Stored data

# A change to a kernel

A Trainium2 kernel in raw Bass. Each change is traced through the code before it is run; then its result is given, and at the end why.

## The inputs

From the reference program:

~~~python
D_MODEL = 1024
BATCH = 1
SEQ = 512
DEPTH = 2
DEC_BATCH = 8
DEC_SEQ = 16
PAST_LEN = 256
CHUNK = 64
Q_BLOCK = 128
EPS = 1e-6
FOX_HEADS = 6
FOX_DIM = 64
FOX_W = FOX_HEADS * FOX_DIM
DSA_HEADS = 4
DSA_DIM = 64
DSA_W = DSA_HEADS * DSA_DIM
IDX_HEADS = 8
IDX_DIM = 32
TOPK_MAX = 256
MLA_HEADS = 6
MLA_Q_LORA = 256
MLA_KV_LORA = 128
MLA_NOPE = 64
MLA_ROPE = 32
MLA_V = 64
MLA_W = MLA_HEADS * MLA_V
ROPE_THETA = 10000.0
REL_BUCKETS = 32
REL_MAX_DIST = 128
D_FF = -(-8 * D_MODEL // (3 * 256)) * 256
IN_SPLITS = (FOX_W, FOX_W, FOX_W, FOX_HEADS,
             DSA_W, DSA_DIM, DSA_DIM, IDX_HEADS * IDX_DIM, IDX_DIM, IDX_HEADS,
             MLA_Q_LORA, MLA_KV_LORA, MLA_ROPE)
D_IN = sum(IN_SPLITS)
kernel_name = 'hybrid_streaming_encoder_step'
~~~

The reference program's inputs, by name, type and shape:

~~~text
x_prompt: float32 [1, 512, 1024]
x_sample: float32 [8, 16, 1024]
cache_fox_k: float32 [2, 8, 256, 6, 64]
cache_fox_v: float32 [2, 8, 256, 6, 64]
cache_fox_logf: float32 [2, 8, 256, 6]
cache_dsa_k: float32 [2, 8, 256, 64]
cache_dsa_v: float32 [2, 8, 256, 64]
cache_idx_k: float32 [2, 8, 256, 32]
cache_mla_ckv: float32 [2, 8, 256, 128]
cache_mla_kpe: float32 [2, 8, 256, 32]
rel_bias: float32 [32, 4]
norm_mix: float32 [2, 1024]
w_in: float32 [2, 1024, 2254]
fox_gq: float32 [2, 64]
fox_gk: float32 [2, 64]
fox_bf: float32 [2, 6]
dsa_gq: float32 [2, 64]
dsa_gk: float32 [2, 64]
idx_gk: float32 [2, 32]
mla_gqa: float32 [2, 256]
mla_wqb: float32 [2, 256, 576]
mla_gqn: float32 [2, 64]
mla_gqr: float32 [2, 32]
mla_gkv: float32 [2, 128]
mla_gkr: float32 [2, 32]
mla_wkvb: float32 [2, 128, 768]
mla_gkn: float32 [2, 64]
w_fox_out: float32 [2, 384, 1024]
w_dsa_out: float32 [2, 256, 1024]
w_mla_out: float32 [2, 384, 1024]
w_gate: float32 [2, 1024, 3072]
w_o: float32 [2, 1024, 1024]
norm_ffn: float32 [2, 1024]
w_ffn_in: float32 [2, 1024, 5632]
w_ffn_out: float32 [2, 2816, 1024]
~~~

- **The task**: Look above for the line holding "PAST_LEN = 256", then set down exactly that line and every line after it up to and including the line holding "DSA_W, DSA_DIM, DSA_DIM, IDX_HEADS", with nothing else.

- **Problem solution**:
PAST_LEN = 256
CHUNK = 64
Q_BLOCK = 128
EPS = 1e-6
FOX_HEADS = 6
FOX_DIM = 64
FOX_W = FOX_HEADS * FOX_DIM
DSA_HEADS = 4
DSA_DIM = 64
DSA_W = DSA_HEADS * DSA_DIM
IDX_HEADS = 8
IDX_DIM = 32
TOPK_MAX = 256
MLA_HEADS = 6
MLA_Q_LORA = 256
MLA_KV_LORA = 128
MLA_NOPE = 64
MLA_ROPE = 32
MLA_V = 64
MLA_W = MLA_HEADS * MLA_V
ROPE_THETA = 10000.0
REL_BUCKETS = 32
REL_MAX_DIST = 128
D_FF = -(-8 * D_MODEL // (3 * 256)) * 256
IN_SPLITS = (FOX_W, FOX_W, FOX_W, FOX_HEADS,
             DSA_W, DSA_DIM, DSA_DIM, IDX_HEADS * IDX_DIM, IDX_DIM, IDX_HEADS,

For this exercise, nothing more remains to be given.